→ **WORK REQUEST**
Using the records below, locate all lines containing "normed" and return them.

[Stored items]
····················
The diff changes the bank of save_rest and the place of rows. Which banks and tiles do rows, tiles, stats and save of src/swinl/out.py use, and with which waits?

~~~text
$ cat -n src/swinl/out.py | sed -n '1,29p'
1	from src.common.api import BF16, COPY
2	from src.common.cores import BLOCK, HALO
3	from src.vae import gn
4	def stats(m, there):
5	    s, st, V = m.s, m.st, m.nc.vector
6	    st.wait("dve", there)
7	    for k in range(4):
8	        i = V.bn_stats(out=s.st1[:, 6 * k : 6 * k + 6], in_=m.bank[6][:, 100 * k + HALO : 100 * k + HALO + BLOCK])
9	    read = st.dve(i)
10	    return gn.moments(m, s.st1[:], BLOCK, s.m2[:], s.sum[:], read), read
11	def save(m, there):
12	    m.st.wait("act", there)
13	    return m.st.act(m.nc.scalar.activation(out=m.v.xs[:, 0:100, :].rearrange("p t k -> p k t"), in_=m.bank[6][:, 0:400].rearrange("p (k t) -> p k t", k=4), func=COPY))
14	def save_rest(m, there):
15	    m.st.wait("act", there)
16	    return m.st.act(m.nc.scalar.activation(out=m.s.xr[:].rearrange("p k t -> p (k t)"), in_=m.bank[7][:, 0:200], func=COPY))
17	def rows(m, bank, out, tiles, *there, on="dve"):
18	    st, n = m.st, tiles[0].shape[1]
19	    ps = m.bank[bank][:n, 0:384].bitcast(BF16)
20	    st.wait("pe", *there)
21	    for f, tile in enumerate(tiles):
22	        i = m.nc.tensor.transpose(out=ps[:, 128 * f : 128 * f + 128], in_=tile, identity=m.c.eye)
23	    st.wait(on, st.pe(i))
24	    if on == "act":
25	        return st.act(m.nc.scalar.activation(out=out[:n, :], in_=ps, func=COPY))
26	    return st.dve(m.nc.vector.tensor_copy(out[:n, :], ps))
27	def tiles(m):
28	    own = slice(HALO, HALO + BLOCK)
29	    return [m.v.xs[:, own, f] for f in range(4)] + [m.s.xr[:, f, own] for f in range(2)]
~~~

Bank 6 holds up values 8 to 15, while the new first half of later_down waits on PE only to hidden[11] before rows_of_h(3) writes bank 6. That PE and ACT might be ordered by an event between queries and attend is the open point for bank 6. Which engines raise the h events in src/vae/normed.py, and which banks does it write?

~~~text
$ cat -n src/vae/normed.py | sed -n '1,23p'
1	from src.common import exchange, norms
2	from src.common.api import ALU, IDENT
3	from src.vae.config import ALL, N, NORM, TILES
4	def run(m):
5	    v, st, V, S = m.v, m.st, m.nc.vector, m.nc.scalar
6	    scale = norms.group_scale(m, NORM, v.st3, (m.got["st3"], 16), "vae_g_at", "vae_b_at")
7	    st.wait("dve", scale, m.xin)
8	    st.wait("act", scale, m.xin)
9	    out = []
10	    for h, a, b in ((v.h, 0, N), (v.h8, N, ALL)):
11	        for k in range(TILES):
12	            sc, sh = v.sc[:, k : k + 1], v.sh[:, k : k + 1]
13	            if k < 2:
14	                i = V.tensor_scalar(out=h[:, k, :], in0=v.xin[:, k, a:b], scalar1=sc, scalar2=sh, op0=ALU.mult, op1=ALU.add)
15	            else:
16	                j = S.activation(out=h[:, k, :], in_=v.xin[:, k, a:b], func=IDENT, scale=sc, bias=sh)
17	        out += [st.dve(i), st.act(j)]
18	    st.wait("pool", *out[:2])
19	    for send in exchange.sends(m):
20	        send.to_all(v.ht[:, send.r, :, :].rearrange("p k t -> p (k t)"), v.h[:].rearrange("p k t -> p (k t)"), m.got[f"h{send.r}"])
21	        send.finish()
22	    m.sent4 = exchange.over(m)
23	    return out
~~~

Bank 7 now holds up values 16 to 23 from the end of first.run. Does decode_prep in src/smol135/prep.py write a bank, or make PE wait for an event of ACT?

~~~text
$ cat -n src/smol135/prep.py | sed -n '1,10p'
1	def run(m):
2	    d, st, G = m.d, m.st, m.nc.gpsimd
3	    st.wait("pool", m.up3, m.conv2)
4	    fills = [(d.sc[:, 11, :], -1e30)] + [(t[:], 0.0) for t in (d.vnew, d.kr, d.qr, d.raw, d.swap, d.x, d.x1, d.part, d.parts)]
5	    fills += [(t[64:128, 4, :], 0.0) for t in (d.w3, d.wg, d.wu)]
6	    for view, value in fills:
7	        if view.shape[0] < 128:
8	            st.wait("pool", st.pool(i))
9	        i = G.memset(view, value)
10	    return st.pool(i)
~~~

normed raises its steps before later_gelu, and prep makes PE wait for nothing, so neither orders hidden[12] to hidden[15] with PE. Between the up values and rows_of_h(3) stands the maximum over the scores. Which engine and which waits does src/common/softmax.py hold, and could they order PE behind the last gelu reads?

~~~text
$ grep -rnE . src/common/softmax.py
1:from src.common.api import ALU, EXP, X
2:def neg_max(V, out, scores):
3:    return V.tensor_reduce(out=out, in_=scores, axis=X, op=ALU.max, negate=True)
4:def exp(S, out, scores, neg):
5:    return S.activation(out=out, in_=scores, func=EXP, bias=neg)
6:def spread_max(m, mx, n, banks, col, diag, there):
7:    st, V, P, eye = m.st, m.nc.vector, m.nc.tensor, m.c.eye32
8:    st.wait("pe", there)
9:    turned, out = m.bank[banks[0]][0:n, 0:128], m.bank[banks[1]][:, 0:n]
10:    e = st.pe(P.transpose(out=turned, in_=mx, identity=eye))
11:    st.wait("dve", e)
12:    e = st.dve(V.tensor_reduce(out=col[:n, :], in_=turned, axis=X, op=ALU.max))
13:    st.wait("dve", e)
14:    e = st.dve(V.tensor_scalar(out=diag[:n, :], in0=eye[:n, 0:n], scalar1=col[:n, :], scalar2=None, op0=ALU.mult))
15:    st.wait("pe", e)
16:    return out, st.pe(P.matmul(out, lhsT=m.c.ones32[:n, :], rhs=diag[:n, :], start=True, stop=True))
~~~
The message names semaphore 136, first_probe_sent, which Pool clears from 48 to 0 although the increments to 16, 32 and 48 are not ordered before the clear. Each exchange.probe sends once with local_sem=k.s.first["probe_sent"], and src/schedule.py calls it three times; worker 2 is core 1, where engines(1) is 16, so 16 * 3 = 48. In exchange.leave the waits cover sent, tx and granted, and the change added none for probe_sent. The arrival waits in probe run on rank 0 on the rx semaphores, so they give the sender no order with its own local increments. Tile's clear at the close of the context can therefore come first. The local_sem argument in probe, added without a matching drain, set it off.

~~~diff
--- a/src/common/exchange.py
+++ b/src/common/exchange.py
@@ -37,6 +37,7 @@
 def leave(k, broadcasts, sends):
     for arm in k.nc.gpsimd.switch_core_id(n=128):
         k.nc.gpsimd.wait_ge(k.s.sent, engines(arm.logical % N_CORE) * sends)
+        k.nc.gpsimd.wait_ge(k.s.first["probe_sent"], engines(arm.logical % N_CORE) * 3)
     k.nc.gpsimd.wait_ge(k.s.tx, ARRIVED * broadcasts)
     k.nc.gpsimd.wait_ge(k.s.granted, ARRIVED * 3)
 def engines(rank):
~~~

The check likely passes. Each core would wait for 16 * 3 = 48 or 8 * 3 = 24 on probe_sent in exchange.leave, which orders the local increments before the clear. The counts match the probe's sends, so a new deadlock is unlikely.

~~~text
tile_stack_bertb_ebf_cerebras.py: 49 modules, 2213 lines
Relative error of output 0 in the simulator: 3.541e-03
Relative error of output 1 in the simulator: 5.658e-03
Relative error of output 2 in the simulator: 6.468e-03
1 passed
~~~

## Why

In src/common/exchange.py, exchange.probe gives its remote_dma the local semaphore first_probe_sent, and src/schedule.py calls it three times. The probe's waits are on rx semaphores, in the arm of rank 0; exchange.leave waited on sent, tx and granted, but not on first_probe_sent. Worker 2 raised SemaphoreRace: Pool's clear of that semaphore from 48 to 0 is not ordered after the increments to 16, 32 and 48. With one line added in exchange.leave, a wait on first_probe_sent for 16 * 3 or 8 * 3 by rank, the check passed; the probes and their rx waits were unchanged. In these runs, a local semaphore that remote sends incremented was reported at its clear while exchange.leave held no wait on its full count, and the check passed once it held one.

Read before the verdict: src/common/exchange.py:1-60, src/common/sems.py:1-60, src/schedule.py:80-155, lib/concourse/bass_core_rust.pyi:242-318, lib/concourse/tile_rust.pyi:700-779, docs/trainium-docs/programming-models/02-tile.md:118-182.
····················
→ **TASK SOLUTION**
Bank 6 holds up values 8 to 15, while the new first half of later_down waits on PE only to hidden[11] before rows_of_h(3) writes bank 6. That PE and ACT might be ordered by an event between queries and attend is the open point for bank 6. Which engines raise the h events in src/vae/normed.py, and which banks does it write?
$ cat -n src/vae/normed.py | sed -n '1,23p'
normed raises its steps before later_gelu, and prep makes PE wait for nothing, so neither orders hidden[12] to hidden[15] with PE. Between the up values and rows_of_h(3) stands the maximum over the scores. Which engine and which waits does src/common/softmax.py hold, and could they order PE behind the last gelu reads?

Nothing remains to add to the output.